## Problem description:
Entries follow. Give back exactly the lines starting at the one containing "go to Vector." and ending at the one containing "4. Raw rotation.", and no other lines.

## Data supplied:

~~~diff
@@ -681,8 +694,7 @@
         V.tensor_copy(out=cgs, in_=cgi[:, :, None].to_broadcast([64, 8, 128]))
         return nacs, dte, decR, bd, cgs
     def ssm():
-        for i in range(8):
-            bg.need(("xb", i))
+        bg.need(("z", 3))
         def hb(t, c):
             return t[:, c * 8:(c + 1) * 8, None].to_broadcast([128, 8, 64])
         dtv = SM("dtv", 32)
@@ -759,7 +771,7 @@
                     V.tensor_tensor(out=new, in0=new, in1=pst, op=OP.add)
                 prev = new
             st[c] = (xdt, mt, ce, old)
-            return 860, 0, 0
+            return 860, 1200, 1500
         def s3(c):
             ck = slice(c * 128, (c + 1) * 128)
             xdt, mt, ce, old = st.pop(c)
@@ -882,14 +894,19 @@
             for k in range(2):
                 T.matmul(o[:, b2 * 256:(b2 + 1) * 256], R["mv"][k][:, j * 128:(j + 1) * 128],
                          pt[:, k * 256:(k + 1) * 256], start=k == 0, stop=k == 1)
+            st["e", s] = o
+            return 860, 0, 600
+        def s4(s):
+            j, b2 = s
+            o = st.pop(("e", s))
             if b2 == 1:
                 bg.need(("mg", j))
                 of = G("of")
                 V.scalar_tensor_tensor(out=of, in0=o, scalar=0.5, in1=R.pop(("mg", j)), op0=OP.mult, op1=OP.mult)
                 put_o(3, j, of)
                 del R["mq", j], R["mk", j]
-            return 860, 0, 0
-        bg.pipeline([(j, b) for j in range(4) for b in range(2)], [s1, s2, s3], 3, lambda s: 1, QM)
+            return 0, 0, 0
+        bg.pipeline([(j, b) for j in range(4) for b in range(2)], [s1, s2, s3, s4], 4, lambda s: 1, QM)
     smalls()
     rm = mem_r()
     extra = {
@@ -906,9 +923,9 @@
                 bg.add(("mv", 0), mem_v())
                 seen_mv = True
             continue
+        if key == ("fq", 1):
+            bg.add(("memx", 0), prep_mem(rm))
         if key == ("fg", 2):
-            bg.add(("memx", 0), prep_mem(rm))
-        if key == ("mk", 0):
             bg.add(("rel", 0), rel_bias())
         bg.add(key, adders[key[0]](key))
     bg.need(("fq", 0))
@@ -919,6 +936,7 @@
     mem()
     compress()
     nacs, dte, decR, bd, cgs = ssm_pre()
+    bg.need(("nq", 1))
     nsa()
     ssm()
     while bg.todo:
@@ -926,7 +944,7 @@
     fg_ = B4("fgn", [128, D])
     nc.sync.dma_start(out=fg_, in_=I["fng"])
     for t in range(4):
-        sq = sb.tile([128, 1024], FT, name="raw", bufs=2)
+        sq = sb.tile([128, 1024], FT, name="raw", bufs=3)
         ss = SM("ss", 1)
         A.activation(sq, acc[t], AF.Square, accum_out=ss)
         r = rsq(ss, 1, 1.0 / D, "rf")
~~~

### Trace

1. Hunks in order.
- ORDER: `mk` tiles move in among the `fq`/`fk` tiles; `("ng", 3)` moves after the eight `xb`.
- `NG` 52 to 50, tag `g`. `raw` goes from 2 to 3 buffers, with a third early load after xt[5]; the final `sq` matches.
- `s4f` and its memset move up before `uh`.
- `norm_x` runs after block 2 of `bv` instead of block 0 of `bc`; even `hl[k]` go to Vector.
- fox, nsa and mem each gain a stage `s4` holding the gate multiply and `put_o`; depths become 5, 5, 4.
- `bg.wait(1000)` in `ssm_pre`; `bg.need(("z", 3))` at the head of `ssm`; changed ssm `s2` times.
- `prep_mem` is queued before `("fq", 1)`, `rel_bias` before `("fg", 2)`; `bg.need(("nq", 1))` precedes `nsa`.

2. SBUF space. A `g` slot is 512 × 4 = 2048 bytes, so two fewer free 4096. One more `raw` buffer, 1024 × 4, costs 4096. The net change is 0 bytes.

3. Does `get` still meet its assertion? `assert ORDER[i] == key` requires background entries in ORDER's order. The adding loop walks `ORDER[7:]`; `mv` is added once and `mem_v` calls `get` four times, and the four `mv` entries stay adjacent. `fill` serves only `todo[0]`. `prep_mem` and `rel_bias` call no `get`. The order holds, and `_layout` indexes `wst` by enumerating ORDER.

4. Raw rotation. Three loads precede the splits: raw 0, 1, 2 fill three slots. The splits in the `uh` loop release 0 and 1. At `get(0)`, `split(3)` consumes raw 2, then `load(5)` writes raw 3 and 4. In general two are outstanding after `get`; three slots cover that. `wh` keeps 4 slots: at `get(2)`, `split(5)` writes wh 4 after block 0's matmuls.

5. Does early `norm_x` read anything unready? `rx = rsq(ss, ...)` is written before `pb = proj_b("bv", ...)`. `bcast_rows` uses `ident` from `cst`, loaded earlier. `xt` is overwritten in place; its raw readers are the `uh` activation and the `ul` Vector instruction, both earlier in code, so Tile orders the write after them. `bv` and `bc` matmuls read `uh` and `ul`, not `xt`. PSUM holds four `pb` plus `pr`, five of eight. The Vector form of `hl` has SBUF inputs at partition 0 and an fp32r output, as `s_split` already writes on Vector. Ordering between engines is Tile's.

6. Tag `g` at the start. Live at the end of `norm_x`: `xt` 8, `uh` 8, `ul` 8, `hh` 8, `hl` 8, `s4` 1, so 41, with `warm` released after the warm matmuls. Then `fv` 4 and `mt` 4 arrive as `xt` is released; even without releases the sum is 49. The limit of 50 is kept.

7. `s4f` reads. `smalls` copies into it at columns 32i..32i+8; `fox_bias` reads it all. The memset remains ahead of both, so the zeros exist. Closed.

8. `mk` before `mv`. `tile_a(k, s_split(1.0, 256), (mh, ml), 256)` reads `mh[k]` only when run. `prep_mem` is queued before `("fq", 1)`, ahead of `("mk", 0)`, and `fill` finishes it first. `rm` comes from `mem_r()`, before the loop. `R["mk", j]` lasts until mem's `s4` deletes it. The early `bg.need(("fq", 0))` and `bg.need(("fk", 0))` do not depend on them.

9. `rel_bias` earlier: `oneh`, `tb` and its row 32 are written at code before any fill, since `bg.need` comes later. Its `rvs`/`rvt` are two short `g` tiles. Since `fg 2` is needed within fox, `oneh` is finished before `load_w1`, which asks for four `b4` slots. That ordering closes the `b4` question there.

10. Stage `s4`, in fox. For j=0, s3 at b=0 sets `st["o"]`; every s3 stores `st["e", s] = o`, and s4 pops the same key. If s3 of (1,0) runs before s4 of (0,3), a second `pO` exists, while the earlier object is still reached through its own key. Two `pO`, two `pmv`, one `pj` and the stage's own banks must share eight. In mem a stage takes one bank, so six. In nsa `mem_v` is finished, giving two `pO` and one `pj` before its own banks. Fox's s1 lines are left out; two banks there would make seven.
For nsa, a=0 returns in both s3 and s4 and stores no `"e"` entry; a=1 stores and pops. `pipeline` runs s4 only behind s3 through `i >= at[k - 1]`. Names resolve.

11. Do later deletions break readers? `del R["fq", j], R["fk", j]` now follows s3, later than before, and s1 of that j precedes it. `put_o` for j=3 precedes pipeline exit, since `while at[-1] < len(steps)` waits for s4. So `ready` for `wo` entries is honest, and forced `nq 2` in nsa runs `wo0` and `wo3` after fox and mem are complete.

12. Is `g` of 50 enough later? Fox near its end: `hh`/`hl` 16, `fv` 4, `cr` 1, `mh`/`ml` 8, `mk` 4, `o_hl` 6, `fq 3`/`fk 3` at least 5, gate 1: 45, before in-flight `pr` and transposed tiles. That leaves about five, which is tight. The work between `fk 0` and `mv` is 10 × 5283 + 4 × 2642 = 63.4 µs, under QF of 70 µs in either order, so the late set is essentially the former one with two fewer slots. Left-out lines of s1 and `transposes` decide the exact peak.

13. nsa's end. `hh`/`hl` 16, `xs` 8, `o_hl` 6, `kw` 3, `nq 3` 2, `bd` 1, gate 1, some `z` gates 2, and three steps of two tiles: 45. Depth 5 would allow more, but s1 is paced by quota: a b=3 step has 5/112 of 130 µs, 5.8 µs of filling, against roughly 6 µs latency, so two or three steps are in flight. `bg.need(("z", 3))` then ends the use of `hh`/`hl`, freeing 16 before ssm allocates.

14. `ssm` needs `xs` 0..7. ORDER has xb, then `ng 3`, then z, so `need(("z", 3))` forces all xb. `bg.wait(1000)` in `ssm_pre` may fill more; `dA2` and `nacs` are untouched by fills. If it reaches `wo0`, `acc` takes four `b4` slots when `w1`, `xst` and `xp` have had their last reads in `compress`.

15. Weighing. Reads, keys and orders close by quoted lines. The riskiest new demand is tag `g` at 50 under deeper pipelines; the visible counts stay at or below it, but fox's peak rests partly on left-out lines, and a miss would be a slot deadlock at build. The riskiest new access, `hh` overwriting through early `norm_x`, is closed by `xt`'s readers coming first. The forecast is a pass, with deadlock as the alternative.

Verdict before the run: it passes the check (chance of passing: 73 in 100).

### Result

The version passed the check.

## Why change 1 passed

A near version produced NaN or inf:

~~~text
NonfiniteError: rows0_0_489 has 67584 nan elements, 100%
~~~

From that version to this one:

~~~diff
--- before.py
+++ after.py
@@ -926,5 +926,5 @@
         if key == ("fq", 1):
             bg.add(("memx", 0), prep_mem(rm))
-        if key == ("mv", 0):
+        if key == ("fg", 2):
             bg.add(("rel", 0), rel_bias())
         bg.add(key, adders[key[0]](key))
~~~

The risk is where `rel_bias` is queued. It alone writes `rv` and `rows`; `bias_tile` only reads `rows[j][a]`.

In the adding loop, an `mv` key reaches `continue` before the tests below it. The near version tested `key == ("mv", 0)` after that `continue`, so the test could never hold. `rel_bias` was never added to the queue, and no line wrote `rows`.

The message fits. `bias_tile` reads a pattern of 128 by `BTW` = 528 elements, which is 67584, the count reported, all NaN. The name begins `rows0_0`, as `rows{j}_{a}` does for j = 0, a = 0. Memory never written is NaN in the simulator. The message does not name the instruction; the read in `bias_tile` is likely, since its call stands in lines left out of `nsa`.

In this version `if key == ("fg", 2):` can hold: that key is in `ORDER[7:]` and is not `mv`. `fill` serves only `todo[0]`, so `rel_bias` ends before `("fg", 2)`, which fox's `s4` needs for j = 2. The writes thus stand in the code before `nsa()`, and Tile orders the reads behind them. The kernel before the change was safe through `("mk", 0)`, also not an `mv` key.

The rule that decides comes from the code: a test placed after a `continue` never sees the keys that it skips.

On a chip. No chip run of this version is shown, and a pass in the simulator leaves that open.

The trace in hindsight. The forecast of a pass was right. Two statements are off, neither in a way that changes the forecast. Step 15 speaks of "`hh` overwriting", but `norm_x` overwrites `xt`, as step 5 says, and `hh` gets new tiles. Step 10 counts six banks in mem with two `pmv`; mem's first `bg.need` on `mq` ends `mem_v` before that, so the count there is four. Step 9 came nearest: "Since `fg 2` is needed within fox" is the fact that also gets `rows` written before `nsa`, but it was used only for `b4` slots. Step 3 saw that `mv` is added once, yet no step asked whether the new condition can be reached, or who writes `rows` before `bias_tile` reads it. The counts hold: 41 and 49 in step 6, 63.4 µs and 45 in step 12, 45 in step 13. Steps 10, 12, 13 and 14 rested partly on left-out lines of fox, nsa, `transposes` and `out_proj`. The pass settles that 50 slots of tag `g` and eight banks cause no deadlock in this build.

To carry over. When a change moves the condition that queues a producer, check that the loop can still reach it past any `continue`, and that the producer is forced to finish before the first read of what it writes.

## Reply to the exercise:
- `norm_x` runs after block 2 of `bv` instead of block 0 of `bc`; even `hl[k]` go to Vector.
- fox, nsa and mem each gain a stage `s4` holding the gate multiply and `put_o`; depths become 5, 5, 4.
- `bg.wait(1000)` in `ssm_pre`; `bg.need(("z", 3))` at the head of `ssm`; changed ssm `s2` times.
- `prep_mem` is queued before `("fq", 1)`, `rel_bias` before `("fg", 2)`; `bg.need(("nq", 1))` precedes `nsa`.

2. SBUF space. A `g` slot is 512 × 4 = 2048 bytes, so two fewer free 4096. One more `raw` buffer, 1024 × 4, costs 4096. The net change is 0 bytes.

3. Does `get` still meet its assertion? `assert ORDER[i] == key` requires background entries in ORDER's order. The adding loop walks `ORDER[7:]`; `mv` is added once and `mem_v` calls `get` four times, and the four `mv` entries stay adjacent. `fill` serves only `todo[0]`. `prep_mem` and `rel_bias` call no `get`. The order holds, and `_layout` indexes `wst` by enumerating ORDER.

4. Raw rotation. Three loads precede the splits: raw 0, 1, 2 fill three slots. The splits in the `uh` loop release 0 and 1. At `get(0)`, `split(3)` consumes raw 2, then `load(5)` writes raw 3 and 4. In general two are outstanding after `get`; three slots cover that. `wh` keeps 4 slots: at `get(2)`, `split(5)` writes wh 4 after block 0's matmuls.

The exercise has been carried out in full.